Extracted data entries
----
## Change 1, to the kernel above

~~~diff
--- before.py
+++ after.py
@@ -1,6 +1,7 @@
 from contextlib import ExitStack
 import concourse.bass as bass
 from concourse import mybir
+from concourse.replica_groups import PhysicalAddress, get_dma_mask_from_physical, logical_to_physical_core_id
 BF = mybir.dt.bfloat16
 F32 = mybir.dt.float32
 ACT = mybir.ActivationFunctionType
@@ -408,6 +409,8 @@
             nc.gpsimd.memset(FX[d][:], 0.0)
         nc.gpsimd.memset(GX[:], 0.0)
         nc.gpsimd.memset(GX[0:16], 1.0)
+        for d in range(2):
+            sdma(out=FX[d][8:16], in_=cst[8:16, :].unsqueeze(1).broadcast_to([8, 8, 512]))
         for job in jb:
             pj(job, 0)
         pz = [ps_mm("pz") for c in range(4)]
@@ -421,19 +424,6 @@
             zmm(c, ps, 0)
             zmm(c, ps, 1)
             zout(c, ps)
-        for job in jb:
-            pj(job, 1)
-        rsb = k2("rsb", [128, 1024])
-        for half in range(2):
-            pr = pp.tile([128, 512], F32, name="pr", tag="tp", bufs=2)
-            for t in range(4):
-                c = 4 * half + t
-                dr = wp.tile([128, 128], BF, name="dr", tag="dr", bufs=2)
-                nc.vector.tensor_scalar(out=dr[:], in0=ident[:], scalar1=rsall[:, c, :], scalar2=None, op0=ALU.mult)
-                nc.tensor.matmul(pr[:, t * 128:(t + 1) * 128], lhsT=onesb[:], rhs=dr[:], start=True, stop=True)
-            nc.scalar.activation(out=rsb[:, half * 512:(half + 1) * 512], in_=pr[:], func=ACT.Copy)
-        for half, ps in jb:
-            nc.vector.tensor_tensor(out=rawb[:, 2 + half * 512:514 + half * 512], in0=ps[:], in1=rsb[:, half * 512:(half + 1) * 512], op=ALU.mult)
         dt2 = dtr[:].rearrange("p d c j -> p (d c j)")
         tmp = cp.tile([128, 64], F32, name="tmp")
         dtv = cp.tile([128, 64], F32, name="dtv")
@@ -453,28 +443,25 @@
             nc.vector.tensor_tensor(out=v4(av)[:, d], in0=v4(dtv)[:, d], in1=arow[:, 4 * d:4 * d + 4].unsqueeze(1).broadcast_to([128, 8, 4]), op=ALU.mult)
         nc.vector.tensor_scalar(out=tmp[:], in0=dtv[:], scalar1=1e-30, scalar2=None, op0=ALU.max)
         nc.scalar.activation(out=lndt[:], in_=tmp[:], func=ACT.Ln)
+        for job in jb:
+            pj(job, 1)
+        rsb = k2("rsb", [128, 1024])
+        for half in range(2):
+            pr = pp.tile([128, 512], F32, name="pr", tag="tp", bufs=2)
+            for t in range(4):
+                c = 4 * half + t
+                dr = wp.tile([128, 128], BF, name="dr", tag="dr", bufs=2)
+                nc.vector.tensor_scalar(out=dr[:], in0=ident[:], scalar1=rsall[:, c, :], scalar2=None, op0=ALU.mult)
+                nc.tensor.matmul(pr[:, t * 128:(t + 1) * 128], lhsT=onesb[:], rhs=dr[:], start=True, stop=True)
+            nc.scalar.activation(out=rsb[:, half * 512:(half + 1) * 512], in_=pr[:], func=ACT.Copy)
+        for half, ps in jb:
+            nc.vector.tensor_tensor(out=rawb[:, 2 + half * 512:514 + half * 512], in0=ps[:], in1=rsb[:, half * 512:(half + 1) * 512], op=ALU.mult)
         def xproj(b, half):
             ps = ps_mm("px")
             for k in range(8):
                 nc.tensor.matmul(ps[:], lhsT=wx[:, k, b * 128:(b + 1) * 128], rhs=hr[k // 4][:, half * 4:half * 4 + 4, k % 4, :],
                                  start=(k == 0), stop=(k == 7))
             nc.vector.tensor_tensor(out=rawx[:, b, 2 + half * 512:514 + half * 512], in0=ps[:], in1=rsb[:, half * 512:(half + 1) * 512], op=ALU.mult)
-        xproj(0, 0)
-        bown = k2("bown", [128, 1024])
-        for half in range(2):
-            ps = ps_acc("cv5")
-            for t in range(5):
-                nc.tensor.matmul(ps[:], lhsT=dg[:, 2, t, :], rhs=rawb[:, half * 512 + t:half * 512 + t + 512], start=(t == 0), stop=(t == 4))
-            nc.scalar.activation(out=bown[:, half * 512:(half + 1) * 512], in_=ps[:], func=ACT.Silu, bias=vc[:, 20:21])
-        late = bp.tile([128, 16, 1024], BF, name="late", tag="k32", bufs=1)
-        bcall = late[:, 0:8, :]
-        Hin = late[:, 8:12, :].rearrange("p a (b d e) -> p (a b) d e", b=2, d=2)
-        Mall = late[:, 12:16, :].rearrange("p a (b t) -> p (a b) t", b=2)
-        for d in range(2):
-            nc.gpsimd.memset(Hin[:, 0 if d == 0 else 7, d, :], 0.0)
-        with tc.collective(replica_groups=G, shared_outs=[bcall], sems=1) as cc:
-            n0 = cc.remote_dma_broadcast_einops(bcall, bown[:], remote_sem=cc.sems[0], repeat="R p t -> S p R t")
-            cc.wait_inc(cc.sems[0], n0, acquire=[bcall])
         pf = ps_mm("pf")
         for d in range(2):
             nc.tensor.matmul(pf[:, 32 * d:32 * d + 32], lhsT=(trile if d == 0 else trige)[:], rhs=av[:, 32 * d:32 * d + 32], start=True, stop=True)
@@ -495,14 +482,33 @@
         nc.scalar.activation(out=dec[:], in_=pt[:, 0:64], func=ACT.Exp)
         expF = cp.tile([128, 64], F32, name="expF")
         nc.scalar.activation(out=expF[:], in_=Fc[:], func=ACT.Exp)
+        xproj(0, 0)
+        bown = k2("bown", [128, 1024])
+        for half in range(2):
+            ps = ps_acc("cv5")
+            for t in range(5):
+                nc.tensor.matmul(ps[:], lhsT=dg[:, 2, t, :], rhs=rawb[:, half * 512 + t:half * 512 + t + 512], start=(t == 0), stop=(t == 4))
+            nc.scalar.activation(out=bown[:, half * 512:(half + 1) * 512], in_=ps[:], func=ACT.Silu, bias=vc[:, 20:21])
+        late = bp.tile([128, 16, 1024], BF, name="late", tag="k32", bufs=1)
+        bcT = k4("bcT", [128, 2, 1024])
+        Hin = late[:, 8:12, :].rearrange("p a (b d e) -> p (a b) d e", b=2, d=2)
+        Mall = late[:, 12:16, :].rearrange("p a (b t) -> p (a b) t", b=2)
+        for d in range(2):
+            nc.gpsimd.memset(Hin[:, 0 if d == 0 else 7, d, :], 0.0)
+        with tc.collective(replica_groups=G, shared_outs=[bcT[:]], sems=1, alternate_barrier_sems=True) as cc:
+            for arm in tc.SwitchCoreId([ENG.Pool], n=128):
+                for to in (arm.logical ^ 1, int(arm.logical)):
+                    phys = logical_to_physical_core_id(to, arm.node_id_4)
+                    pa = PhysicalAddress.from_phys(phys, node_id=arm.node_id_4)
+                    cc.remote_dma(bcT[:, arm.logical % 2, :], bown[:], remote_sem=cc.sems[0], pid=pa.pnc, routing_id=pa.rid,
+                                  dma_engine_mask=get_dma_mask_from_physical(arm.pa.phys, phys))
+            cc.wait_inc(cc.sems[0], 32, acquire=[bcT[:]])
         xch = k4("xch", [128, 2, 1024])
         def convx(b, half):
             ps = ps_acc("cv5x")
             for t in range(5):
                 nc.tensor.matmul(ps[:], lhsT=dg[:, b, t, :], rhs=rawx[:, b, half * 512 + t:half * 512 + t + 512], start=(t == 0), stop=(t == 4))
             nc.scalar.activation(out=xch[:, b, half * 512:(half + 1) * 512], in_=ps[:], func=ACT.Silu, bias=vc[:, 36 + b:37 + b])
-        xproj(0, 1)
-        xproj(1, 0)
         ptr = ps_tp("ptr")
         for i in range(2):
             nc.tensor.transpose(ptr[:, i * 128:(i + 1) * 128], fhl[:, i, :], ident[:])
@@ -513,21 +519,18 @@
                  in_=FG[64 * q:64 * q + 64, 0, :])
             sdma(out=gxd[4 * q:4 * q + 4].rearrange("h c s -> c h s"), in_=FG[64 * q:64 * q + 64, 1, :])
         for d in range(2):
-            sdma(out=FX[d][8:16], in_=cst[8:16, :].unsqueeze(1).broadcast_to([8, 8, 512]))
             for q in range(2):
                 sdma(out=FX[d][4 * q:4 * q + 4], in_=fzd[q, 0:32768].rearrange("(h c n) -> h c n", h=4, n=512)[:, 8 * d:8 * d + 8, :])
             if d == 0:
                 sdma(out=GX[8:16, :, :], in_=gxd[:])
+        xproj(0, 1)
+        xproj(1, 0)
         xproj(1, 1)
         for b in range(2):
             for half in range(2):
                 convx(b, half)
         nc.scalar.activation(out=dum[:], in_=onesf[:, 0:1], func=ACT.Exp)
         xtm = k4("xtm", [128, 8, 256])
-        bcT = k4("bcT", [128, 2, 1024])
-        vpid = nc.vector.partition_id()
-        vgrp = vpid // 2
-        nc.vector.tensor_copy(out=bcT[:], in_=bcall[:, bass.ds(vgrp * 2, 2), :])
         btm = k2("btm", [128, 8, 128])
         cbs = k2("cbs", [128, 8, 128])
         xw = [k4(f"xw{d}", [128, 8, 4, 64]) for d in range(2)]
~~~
----
» Exercise directions:
Nothing but the lines with "collective" should be returned, copied from the entries above.

» Task output:
-        with tc.collective(replica_groups=G, shared_outs=[bcall], sems=1) as cc:
+        with tc.collective(replica_groups=G, shared_outs=[bcT[:]], sems=1, alternate_barrier_sems=True) as cc:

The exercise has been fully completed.